Dataset records:
Content starts

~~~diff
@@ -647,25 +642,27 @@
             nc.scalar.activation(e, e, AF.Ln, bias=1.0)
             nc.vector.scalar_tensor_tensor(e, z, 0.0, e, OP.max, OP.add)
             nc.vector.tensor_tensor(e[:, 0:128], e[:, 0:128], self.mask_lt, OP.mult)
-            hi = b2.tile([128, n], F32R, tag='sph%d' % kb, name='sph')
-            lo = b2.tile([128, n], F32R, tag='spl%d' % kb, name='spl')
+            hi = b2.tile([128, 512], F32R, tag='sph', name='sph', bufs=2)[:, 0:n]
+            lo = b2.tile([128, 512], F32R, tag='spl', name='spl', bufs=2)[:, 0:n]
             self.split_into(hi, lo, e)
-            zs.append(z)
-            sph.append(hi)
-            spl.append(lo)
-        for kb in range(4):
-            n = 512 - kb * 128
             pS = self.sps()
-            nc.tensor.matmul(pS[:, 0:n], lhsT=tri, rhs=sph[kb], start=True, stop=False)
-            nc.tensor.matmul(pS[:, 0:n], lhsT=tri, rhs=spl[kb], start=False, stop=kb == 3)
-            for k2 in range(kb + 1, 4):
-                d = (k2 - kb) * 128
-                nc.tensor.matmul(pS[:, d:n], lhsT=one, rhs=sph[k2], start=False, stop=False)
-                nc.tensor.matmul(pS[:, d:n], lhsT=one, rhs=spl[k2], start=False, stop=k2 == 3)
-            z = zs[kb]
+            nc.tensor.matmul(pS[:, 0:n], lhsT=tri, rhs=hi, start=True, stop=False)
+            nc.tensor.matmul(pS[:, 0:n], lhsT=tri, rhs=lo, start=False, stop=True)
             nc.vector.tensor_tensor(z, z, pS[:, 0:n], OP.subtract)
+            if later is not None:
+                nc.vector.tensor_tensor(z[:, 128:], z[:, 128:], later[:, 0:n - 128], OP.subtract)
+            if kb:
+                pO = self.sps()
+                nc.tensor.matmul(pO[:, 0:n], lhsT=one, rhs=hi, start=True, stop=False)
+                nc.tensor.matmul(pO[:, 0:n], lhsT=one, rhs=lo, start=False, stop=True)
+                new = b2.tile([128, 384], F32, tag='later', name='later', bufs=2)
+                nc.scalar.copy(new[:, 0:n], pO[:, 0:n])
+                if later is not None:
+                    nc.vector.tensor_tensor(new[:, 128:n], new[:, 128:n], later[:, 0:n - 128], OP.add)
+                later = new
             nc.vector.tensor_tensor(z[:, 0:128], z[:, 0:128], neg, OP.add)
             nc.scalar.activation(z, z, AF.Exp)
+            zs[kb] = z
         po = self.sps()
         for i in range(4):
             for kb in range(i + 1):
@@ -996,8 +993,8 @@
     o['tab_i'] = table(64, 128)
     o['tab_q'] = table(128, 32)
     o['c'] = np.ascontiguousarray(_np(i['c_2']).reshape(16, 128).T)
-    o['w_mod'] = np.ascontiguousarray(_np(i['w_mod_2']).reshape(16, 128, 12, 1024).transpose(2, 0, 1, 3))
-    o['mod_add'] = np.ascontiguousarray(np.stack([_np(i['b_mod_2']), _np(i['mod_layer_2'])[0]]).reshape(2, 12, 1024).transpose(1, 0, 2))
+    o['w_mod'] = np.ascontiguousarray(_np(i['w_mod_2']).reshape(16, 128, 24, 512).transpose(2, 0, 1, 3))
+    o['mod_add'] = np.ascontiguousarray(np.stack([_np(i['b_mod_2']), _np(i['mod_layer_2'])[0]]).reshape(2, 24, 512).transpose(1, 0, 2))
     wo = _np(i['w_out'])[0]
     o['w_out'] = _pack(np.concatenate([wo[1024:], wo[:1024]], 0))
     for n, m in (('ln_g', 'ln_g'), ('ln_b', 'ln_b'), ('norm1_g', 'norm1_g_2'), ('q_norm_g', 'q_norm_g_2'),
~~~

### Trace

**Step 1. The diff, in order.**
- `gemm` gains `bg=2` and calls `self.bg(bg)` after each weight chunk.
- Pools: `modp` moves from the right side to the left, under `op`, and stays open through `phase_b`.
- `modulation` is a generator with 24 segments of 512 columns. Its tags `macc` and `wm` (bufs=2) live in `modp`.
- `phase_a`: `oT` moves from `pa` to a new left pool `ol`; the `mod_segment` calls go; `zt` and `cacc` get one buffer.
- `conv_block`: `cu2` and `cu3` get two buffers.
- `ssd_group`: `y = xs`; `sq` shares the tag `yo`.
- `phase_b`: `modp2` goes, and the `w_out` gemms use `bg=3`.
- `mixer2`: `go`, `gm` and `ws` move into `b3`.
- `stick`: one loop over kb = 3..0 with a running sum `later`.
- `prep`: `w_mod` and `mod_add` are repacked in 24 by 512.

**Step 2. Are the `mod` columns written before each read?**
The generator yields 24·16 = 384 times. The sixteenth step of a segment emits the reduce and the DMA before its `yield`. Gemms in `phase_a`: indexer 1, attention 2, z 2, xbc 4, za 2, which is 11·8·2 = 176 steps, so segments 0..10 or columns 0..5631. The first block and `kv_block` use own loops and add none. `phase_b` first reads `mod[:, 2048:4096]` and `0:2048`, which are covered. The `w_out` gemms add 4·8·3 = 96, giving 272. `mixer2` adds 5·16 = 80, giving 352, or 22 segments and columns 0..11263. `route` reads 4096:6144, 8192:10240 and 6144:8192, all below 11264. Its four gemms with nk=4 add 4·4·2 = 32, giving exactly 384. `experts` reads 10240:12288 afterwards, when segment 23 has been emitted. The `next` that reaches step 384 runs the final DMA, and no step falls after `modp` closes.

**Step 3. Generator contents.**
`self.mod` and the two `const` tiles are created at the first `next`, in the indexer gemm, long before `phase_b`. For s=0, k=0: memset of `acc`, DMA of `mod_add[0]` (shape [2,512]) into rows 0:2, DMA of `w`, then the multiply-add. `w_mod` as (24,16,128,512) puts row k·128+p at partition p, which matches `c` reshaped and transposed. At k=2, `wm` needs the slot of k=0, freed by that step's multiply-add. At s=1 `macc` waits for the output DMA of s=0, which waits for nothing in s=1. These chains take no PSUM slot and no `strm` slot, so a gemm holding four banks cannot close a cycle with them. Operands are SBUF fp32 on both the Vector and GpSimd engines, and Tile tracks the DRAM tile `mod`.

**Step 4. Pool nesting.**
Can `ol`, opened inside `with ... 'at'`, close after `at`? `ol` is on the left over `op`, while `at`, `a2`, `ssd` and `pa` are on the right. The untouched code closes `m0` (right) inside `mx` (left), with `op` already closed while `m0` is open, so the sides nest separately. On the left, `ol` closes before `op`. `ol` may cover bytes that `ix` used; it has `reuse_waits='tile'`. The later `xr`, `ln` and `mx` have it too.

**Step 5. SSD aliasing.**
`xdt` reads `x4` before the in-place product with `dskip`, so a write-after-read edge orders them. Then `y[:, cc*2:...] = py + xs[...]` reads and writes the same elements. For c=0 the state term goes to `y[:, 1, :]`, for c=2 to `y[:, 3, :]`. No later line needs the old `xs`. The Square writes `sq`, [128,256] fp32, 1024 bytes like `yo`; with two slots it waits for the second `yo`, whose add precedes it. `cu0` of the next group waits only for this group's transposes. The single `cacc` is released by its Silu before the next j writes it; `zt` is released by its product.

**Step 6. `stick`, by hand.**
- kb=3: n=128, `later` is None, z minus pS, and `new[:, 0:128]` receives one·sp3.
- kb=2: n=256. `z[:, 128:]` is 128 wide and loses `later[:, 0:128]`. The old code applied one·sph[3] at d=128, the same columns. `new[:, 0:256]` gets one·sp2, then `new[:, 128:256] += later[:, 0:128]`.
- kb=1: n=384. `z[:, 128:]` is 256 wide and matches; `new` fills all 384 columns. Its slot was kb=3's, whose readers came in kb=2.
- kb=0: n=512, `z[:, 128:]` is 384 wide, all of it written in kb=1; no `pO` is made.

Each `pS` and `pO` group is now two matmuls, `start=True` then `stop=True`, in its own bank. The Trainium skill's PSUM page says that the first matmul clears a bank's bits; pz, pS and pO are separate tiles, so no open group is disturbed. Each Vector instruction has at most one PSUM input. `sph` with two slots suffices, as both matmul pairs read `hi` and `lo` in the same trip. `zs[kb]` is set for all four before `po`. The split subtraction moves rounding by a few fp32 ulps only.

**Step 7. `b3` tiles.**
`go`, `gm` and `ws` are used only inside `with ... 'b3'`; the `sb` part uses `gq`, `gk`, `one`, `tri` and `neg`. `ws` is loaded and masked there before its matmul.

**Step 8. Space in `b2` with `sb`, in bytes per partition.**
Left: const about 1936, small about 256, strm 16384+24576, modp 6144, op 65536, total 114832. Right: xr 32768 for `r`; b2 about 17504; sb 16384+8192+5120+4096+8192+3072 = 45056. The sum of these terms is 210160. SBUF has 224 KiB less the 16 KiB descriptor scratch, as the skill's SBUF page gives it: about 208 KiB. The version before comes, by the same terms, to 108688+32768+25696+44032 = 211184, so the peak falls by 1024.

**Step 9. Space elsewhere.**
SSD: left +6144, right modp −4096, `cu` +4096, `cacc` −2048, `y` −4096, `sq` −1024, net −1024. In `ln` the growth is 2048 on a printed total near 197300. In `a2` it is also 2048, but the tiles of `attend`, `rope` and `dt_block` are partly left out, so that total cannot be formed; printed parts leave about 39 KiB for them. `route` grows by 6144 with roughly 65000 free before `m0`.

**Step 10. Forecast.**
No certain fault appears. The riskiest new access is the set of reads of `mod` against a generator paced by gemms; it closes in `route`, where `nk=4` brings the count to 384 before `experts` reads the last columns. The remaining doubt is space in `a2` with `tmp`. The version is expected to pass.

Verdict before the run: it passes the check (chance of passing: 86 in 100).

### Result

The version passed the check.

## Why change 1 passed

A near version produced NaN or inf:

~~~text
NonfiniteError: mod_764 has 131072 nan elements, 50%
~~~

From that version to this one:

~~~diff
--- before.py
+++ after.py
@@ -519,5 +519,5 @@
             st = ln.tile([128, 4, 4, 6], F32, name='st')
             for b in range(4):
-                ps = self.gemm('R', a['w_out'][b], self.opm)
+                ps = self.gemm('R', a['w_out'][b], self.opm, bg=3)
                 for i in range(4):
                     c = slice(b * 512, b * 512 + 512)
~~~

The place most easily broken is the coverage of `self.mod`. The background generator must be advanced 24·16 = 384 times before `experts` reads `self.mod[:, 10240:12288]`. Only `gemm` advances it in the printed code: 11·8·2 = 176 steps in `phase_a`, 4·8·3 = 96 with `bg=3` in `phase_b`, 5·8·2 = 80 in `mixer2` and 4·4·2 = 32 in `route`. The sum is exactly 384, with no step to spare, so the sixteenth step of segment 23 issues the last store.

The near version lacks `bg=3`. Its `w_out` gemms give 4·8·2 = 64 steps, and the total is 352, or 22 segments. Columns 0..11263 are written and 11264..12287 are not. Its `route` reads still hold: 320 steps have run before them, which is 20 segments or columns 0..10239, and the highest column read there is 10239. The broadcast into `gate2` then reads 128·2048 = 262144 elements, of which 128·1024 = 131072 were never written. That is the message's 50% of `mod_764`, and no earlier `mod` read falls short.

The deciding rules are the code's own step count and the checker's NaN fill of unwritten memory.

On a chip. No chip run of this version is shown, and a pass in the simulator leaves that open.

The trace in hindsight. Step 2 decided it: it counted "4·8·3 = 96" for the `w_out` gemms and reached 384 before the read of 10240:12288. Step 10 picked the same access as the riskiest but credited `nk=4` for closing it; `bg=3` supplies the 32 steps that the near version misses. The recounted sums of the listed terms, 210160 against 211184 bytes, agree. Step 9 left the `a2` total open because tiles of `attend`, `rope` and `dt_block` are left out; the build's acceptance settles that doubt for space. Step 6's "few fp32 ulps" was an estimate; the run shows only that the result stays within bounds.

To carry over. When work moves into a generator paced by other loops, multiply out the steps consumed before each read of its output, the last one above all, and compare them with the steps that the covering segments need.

Content ends
Content starts

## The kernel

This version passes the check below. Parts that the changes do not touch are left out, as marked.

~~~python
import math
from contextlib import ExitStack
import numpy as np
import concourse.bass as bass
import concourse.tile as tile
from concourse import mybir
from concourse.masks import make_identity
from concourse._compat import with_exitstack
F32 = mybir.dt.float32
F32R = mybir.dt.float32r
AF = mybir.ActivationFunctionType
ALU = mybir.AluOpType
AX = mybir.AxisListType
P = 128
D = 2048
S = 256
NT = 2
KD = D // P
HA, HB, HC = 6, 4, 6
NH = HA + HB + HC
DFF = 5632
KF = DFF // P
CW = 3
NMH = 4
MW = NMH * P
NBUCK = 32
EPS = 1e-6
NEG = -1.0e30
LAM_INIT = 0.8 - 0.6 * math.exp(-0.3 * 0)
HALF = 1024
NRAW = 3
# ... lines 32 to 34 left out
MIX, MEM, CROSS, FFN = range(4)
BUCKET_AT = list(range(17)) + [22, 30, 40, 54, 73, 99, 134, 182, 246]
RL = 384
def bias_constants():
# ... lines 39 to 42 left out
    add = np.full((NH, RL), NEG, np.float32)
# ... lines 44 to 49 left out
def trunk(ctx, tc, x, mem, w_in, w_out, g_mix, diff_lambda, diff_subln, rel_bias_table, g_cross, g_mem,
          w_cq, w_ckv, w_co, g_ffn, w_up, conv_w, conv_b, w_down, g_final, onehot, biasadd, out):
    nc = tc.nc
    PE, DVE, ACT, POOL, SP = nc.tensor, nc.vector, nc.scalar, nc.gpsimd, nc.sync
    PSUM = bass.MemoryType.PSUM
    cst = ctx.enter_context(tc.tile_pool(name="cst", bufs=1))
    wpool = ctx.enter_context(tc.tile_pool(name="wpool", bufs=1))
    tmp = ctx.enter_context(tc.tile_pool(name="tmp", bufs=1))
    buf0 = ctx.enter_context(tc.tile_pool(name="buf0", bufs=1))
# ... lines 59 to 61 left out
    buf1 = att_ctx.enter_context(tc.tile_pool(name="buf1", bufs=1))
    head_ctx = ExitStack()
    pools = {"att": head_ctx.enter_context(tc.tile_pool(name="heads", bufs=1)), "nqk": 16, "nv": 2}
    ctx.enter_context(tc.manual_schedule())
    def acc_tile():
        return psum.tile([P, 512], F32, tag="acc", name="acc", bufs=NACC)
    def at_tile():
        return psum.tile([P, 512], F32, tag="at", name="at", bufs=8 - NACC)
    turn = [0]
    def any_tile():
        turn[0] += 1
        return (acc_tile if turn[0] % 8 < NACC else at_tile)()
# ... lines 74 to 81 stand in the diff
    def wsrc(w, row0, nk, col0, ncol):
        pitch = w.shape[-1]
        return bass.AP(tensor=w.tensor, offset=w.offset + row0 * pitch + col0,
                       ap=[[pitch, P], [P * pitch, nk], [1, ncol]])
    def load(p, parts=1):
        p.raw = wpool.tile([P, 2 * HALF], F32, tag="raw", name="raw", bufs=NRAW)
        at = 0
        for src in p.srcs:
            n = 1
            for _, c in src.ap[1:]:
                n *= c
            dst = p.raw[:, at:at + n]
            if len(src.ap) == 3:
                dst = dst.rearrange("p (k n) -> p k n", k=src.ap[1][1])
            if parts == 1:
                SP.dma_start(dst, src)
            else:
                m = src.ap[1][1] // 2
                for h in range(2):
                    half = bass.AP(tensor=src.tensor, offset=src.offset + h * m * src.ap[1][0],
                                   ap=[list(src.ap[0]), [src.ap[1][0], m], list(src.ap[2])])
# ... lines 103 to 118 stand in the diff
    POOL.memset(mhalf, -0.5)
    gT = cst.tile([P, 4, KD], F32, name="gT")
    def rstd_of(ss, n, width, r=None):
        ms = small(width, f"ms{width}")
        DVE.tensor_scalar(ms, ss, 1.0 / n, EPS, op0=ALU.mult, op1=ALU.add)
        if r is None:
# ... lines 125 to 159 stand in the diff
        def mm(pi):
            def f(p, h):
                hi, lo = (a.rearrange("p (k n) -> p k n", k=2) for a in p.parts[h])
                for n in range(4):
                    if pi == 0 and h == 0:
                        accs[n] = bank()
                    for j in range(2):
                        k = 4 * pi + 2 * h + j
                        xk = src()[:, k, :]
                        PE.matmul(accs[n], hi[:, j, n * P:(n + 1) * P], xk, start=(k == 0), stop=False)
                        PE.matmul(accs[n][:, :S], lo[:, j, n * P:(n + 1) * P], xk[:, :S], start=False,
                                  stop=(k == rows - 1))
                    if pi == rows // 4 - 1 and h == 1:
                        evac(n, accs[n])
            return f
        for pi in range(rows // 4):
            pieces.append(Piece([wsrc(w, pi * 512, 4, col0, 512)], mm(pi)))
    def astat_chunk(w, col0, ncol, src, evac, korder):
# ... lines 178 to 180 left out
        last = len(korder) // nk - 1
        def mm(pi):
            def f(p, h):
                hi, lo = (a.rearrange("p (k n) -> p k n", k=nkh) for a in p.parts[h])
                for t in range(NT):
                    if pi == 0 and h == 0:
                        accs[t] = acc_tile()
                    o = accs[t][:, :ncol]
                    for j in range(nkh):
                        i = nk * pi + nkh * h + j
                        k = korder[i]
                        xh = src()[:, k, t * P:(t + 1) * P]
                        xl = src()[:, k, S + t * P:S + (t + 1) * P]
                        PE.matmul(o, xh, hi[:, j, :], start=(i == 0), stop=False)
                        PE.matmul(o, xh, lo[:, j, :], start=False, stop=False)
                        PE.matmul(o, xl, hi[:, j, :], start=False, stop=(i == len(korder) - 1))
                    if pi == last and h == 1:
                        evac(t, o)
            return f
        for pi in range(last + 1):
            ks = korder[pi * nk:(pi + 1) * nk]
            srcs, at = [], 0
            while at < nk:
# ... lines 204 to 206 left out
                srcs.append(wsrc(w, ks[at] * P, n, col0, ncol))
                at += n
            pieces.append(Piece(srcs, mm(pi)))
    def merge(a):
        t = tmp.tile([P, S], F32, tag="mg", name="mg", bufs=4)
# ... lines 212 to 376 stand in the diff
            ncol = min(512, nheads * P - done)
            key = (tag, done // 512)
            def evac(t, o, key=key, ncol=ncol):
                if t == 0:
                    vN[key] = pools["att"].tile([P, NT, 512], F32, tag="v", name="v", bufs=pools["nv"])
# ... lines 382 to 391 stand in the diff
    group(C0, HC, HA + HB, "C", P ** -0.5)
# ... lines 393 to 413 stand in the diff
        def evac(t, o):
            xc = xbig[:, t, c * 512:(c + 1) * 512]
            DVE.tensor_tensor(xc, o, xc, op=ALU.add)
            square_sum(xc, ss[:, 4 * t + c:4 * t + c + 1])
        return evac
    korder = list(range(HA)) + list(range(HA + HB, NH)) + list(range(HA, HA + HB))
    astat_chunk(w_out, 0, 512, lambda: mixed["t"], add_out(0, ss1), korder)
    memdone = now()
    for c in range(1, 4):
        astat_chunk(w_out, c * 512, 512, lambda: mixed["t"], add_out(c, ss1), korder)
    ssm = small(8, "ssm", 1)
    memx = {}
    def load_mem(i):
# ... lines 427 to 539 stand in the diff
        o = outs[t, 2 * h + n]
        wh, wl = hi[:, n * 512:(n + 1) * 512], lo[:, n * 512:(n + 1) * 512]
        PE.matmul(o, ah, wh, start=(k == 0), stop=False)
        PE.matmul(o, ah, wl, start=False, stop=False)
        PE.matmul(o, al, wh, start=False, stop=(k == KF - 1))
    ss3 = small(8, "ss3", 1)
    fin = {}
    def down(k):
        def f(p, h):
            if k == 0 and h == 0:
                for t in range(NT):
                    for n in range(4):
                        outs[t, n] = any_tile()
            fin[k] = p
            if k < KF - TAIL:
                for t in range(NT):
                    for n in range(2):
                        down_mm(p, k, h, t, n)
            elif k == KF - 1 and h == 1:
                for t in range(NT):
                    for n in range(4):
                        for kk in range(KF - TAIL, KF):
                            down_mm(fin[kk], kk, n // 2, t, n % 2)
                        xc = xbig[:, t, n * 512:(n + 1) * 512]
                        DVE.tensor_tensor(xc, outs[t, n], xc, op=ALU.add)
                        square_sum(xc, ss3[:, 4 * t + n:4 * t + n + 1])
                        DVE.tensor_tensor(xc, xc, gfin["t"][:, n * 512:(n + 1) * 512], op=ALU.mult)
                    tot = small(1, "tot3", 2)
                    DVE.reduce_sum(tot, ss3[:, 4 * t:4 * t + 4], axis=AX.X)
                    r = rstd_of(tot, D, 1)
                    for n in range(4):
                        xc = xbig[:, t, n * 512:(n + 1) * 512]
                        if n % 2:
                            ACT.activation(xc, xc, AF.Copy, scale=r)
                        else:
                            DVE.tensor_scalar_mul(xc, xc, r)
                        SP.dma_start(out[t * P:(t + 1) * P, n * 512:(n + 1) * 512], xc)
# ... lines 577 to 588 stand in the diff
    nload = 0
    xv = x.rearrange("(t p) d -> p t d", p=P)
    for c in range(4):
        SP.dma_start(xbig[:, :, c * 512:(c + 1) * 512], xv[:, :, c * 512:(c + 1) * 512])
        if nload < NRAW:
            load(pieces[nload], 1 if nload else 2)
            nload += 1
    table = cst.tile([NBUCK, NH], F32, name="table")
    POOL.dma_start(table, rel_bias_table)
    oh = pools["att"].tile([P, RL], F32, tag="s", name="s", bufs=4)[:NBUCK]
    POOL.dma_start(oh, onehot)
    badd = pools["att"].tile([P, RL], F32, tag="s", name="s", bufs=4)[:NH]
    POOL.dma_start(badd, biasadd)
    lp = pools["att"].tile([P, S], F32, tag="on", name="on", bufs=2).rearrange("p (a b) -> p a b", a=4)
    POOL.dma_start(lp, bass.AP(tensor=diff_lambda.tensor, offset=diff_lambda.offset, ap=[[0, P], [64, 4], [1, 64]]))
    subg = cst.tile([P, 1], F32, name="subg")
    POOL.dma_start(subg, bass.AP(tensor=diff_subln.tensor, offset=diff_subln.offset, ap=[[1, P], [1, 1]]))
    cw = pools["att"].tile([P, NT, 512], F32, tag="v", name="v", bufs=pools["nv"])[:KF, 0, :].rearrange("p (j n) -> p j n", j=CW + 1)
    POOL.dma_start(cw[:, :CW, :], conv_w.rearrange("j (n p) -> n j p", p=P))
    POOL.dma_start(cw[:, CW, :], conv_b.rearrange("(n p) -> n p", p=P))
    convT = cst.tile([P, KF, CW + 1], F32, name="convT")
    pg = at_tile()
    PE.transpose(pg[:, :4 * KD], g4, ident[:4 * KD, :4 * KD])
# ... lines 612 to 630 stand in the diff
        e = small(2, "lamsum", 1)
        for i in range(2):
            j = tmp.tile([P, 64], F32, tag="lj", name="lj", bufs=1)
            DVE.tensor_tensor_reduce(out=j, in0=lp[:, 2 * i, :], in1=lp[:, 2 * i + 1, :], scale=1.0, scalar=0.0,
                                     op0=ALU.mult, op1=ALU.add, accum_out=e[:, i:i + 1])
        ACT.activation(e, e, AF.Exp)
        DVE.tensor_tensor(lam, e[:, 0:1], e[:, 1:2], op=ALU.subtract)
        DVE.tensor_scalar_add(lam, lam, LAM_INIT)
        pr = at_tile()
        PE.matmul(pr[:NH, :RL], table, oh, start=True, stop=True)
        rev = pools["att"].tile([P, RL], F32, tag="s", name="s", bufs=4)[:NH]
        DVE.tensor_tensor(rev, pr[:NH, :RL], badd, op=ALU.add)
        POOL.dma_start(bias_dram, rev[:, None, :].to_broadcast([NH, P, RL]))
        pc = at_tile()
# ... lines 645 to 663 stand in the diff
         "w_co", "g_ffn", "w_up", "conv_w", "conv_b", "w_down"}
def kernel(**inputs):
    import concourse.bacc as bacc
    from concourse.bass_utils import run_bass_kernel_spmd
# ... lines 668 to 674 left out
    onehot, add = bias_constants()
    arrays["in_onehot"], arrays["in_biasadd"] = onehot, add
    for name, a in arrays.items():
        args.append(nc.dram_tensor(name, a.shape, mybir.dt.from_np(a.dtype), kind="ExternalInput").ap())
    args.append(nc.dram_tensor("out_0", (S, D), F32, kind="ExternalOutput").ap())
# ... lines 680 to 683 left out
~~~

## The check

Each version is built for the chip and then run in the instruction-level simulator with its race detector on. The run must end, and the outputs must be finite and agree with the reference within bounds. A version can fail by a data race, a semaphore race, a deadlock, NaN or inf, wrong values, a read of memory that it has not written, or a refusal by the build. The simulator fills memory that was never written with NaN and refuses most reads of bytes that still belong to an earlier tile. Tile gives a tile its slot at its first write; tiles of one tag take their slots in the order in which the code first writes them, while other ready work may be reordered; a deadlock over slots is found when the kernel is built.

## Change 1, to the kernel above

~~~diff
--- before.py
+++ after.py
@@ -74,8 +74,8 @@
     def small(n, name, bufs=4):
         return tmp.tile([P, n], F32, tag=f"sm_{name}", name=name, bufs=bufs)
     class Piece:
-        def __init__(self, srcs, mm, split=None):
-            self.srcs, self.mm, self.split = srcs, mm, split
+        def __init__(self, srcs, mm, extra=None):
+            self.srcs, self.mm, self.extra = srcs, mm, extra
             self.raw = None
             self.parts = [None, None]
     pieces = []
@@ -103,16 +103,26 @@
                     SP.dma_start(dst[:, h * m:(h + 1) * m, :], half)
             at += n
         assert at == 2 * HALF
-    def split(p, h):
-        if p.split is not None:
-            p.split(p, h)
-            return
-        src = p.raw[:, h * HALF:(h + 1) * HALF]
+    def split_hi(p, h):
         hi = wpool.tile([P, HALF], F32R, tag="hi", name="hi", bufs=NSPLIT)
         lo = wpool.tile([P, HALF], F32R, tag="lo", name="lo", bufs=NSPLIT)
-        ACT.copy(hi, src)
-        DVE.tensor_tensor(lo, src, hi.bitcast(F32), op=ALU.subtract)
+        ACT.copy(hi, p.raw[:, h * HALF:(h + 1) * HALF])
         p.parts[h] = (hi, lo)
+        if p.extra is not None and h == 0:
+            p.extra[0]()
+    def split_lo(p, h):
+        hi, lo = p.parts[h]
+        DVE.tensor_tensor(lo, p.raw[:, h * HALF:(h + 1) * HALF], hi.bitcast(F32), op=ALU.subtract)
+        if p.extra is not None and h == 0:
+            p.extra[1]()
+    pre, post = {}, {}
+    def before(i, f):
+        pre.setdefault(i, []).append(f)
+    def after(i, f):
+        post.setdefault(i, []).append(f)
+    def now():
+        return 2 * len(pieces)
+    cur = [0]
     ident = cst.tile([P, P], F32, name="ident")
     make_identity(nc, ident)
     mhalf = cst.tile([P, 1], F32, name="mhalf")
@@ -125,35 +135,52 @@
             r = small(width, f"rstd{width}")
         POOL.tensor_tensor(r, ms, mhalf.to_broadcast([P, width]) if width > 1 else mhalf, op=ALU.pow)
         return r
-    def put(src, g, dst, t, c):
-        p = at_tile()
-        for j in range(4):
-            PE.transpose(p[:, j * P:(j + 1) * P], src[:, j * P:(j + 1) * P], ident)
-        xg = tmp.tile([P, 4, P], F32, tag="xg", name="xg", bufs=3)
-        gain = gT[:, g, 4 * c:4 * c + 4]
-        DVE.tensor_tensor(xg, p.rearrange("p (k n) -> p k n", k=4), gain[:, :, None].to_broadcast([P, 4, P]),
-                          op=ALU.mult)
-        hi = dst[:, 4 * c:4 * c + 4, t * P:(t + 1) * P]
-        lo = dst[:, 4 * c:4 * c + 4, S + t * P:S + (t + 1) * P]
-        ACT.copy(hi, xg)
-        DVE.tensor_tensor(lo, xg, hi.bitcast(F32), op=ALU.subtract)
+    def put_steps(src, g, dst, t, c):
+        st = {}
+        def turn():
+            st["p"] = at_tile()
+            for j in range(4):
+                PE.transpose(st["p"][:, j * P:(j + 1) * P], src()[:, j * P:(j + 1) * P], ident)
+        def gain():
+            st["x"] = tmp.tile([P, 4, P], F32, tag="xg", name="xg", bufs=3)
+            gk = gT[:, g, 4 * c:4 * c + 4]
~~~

Content ends

• [Your objective]: Scan each line of the entries above for the word "inside" and report how many lines contain it, with nothing else.

• [Reply to the exercise]: 2